- [WHAT YOU WILL DO] Locate every line below that contains the word "weights" and copy it.

Collected data entries:
"""

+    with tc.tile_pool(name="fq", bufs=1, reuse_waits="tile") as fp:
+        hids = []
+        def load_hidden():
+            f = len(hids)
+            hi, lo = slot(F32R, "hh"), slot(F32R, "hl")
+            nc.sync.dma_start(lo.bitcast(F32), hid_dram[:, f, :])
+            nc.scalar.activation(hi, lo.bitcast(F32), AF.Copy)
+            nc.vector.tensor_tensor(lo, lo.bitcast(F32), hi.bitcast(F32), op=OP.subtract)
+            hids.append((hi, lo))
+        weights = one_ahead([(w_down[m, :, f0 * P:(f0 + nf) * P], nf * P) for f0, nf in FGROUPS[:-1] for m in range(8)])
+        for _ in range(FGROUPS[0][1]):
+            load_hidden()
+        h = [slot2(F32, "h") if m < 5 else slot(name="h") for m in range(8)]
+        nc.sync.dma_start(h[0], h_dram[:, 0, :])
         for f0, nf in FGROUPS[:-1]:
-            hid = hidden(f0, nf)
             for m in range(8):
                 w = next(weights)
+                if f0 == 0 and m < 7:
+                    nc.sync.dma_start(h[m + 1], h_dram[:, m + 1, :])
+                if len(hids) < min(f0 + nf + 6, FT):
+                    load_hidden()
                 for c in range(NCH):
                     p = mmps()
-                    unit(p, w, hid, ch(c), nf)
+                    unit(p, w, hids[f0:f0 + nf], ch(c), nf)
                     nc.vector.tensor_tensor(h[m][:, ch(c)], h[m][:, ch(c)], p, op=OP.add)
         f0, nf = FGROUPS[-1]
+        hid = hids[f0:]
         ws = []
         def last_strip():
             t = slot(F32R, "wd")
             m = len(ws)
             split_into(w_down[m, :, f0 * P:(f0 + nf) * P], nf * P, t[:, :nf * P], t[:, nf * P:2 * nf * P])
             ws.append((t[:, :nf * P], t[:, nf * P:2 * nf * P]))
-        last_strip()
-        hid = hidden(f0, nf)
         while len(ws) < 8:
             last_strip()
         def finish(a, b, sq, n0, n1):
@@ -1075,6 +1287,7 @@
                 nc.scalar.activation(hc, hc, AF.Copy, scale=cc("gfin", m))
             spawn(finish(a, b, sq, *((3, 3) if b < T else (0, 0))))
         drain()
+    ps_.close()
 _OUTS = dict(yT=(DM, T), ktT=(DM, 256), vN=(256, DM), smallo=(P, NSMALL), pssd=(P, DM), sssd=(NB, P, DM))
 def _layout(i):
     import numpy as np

"""

- [REPLY TO THE EXERCISE]
+        weights = one_ahead([(w_down[m, :, f0 * P:(f0 + nf) * P], nf * P) for f0, nf in FGROUPS[:-1] for m in range(8)])
                 w = next(weights)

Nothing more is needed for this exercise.